Exercise prompt: Please give again, word for word, each line that falls between the line with "j, :], ident)" and the end of the data, inclusive.

Input:
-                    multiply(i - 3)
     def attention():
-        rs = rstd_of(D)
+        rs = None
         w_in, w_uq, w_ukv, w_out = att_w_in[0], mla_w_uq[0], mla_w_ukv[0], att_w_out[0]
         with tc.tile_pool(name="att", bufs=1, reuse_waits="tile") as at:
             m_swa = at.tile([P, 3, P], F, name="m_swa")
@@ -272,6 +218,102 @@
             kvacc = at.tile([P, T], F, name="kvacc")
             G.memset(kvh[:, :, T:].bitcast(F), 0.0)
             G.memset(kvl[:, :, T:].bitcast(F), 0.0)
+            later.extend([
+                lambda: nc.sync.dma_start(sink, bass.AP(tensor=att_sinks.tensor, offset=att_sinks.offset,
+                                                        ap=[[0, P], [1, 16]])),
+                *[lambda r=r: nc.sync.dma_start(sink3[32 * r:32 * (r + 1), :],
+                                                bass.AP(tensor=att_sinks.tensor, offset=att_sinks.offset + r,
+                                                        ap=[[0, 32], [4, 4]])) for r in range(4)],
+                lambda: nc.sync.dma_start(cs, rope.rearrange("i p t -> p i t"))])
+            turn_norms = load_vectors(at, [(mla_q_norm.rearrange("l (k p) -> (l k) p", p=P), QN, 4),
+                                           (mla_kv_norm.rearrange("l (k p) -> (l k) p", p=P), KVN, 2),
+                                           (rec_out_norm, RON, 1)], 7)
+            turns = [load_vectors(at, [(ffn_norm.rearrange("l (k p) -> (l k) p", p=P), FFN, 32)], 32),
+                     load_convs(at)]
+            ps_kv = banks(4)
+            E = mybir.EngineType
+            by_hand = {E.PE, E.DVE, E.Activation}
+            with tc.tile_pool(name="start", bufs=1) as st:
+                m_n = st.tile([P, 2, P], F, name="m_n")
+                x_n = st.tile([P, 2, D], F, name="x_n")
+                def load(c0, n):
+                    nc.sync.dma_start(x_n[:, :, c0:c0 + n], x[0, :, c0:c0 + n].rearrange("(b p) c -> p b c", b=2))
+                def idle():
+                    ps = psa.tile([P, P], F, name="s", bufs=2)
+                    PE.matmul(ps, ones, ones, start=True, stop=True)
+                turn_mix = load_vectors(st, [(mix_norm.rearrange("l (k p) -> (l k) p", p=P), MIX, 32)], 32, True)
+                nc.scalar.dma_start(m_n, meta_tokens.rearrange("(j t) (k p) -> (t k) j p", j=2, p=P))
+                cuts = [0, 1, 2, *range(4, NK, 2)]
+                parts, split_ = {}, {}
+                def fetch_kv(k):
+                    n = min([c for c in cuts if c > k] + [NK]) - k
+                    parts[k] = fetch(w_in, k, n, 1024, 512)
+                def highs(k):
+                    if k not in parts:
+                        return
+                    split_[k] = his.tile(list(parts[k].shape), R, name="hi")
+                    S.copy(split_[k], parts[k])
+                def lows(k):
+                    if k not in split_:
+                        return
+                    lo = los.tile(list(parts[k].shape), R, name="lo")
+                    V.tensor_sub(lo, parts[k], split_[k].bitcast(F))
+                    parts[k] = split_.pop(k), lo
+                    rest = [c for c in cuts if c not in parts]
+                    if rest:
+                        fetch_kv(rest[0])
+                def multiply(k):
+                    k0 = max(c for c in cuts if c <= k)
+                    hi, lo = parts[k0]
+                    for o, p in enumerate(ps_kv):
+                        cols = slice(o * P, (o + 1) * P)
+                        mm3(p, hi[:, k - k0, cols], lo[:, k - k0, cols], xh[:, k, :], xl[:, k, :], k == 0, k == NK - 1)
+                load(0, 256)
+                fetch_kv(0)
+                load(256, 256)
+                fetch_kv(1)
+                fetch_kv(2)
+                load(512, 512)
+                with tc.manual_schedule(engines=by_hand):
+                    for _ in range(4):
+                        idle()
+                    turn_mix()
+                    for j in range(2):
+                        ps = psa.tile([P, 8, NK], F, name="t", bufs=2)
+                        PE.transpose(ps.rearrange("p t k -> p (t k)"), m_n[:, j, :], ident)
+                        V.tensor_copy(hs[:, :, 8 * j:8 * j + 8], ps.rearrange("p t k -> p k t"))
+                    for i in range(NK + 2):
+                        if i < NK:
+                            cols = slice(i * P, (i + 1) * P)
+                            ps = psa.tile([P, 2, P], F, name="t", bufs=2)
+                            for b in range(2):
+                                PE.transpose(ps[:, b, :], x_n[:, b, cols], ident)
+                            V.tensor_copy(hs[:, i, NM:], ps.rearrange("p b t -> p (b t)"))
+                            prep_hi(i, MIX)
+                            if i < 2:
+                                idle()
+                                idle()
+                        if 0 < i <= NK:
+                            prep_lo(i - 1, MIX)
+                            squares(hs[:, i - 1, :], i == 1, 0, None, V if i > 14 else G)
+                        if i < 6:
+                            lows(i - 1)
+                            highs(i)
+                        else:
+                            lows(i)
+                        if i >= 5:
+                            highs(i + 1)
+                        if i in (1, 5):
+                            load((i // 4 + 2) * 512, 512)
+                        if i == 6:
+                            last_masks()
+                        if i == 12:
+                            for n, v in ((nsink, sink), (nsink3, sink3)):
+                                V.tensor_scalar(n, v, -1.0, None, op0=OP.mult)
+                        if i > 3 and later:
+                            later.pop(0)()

Solution to the problem:
+                        PE.transpose(ps.rearrange("p t k -> p (t k)"), m_n[:, j, :], ident)
+                        V.tensor_copy(hs[:, :, 8 * j:8 * j + 8], ps.rearrange("p t k -> p k t"))
+                    for i in range(NK + 2):
+                        if i < NK:
+                            cols = slice(i * P, (i + 1) * P)
+                            ps = psa.tile([P, 2, P], F, name="t", bufs=2)
+                            for b in range(2):
+                                PE.transpose(ps[:, b, :], x_n[:, b, cols], ident)
+                            V.tensor_copy(hs[:, i, NM:], ps.rearrange("p b t -> p (b t)"))
+                            prep_hi(i, MIX)
+                            if i < 2:
+                                idle()
+                                idle()
+                        if 0 < i <= NK:
+                            prep_lo(i - 1, MIX)
+                            squares(hs[:, i - 1, :], i == 1, 0, None, V if i > 14 else G)
+                        if i < 6:
+                            lows(i - 1)
+                            highs(i)
+                        else:
+                            lows(i)
+                        if i >= 5:
+                            highs(i + 1)
+                        if i in (1, 5):
+                            load((i // 4 + 2) * 512, 512)
+                        if i == 6:
+                            last_masks()
+                        if i == 12:
+                            for n, v in ((nsink, sink), (nsink3, sink3)):
+                                V.tensor_scalar(n, v, -1.0, None, op0=OP.mult)
+                        if i > 3 and later:
+                            later.pop(0)()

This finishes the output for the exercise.